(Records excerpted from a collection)
━━━━━━━━━━━━━━━━

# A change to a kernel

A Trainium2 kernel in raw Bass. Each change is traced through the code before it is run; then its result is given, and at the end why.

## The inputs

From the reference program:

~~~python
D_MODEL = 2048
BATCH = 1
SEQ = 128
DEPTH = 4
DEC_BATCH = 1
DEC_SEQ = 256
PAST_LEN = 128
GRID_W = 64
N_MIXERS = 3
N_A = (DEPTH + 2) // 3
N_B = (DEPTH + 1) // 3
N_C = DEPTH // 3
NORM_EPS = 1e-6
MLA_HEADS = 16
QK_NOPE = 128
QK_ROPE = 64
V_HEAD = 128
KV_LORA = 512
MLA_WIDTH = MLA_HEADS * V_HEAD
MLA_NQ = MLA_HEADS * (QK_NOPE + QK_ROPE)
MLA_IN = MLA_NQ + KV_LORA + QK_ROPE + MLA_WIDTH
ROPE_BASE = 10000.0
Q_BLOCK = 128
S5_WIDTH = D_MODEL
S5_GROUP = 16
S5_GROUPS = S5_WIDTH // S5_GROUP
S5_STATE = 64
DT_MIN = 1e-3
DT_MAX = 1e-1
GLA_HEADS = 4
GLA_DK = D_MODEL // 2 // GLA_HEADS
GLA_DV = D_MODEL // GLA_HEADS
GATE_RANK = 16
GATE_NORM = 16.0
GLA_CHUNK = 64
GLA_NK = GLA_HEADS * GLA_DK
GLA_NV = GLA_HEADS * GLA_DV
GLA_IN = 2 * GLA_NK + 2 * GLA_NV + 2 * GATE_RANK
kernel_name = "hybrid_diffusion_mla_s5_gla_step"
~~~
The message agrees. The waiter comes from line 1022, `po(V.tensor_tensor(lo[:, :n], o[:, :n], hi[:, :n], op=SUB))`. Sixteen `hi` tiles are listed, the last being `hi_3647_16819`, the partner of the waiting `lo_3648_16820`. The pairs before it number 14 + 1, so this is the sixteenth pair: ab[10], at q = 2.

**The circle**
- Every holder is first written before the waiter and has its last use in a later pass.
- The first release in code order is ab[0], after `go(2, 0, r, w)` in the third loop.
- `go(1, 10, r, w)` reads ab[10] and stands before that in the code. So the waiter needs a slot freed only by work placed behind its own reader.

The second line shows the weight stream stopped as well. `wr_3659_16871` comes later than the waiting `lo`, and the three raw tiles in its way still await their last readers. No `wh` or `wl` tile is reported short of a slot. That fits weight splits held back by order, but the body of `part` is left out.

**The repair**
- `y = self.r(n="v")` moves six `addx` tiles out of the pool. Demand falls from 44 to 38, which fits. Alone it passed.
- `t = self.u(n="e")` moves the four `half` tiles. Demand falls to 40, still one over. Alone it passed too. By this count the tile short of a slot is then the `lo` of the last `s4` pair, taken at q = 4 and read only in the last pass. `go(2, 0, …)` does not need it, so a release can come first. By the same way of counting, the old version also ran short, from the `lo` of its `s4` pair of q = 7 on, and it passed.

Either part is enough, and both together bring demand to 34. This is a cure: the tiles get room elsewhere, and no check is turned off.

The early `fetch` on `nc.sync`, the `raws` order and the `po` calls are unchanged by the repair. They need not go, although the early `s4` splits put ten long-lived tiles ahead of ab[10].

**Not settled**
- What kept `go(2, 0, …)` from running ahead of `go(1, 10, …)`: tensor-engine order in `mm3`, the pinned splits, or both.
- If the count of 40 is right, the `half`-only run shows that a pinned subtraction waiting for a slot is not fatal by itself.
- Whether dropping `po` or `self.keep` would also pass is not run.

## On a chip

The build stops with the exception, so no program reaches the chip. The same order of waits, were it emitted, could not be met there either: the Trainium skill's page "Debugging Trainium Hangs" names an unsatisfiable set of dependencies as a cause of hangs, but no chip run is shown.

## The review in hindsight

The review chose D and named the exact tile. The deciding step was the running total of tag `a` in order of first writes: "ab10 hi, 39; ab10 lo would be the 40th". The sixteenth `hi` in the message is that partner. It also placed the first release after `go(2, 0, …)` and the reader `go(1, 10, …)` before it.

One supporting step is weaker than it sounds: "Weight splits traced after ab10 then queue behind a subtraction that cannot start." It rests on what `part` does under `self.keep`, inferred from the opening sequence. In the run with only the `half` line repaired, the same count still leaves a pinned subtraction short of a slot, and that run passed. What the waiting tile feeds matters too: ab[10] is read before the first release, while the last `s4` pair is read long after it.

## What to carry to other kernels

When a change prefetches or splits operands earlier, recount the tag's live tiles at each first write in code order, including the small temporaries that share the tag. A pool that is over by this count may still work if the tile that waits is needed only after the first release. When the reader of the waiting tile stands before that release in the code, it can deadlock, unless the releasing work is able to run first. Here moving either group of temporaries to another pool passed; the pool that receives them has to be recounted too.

━━━━━━━━━━━━━━━━

▸ What is expected
In the entries above, find every line with the word "falls" and list it.

▸ Response below
- `y = self.r(n="v")` moves six `addx` tiles out of the pool. Demand falls from 44 to 38, which fits. Alone it passed.
- `t = self.u(n="e")` moves the four `half` tiles. Demand falls to 40, still one over. Alone it passed too. By this count the tile short of a slot is then the `lo` of the last `s4` pair, taken at q = 4 and read only in the last pass. `go(2, 0, …)` does not need it, so a release can come first. By the same way of counting, the old version also ran short, from the `lo` of its `s4` pair of q = 7 on, and it passed.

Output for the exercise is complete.